TASK DESCRIPTION => From the first line to the last, give the data again exactly.

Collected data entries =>

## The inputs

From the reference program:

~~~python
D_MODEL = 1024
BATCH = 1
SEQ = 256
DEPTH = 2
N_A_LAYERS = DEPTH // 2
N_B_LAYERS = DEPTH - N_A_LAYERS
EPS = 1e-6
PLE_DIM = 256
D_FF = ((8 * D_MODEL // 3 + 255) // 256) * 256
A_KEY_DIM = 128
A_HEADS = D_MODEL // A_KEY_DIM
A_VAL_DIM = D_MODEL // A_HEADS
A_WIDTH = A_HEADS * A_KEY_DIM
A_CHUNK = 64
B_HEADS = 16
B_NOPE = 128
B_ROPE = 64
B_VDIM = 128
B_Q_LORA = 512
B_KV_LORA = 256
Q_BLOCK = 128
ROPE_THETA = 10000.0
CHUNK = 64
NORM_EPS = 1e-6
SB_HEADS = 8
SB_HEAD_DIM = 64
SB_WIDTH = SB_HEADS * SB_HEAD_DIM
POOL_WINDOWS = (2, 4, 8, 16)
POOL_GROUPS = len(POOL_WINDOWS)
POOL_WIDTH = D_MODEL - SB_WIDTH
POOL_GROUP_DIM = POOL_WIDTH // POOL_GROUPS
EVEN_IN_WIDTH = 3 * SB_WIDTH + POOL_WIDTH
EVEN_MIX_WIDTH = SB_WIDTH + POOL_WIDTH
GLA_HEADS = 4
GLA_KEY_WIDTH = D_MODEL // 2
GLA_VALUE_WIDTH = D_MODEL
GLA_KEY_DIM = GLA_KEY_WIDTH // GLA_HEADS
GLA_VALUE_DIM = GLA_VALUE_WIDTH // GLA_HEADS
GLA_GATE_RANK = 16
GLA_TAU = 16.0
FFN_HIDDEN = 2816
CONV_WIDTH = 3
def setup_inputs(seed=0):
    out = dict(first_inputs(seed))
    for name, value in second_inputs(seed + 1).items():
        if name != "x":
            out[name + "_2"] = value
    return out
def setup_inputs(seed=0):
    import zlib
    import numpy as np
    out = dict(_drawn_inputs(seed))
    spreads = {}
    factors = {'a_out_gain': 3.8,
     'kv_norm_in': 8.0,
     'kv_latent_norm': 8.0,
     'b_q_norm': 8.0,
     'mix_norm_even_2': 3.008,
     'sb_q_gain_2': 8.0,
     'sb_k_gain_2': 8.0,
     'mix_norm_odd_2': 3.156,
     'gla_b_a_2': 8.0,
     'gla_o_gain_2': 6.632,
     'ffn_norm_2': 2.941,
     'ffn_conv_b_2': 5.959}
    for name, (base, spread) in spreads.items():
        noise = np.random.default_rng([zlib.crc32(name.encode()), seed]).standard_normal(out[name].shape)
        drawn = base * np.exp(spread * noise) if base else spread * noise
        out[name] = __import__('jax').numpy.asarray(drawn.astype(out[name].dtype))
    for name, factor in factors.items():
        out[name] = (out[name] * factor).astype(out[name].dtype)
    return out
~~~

TASK SOLUTION =>
## The inputs

From the reference program:

~~~python
D_MODEL = 1024
BATCH = 1
SEQ = 256
DEPTH = 2
N_A_LAYERS = DEPTH // 2
N_B_LAYERS = DEPTH - N_A_LAYERS
EPS = 1e-6
PLE_DIM = 256
D_FF = ((8 * D_MODEL // 3 + 255) // 256) * 256
A_KEY_DIM = 128
A_HEADS = D_MODEL // A_KEY_DIM
A_VAL_DIM = D_MODEL // A_HEADS
A_WIDTH = A_HEADS * A_KEY_DIM
A_CHUNK = 64
B_HEADS = 16
B_NOPE = 128
B_ROPE = 64
B_VDIM = 128
B_Q_LORA = 512
B_KV_LORA = 256
Q_BLOCK = 128
ROPE_THETA = 10000.0
CHUNK = 64
NORM_EPS = 1e-6
SB_HEADS = 8
SB_HEAD_DIM = 64
SB_WIDTH = SB_HEADS * SB_HEAD_DIM
POOL_WINDOWS = (2, 4, 8, 16)
POOL_GROUPS = len(POOL_WINDOWS)
POOL_WIDTH = D_MODEL - SB_WIDTH
POOL_GROUP_DIM = POOL_WIDTH // POOL_GROUPS
EVEN_IN_WIDTH = 3 * SB_WIDTH + POOL_WIDTH
EVEN_MIX_WIDTH = SB_WIDTH + POOL_WIDTH
GLA_HEADS = 4
GLA_KEY_WIDTH = D_MODEL // 2
GLA_VALUE_WIDTH = D_MODEL
GLA_KEY_DIM = GLA_KEY_WIDTH // GLA_HEADS
GLA_VALUE_DIM = GLA_VALUE_WIDTH // GLA_HEADS
GLA_GATE_RANK = 16
GLA_TAU = 16.0
FFN_HIDDEN = 2816
CONV_WIDTH = 3
def setup_inputs(seed=0):
    out = dict(first_inputs(seed))
    for name, value in second_inputs(seed + 1).items():
        if name != "x":
            out[name + "_2"] = value
    return out
def setup_inputs(seed=0):
    import zlib
    import numpy as np
    out = dict(_drawn_inputs(seed))
    spreads = {}
    factors = {'a_out_gain': 3.8,
     'kv_norm_in': 8.0,
     'kv_latent_norm': 8.0,
     'b_q_norm': 8.0,
     'mix_norm_even_2': 3.008,
     'sb_q_gain_2': 8.0,
     'sb_k_gain_2': 8.0,
     'mix_norm_odd_2': 3.156,
     'gla_b_a_2': 8.0,
     'gla_o_gain_2': 6.632,
     'ffn_norm_2': 2.941,
     'ffn_conv_b_2': 5.959}
    for name, (base, spread) in spreads.items():
        noise = np.random.default_rng([zlib.crc32(name.encode()), seed]).standard_normal(out[name].shape)
        drawn = base * np.exp(spread * noise) if base else spread * noise
        out[name] = __import__('jax').numpy.asarray(drawn.astype(out[name].dtype))
    for name, factor in factors.items():
        out[name] = (out[name] * factor).astype(out[name].dtype)
    return out
~~~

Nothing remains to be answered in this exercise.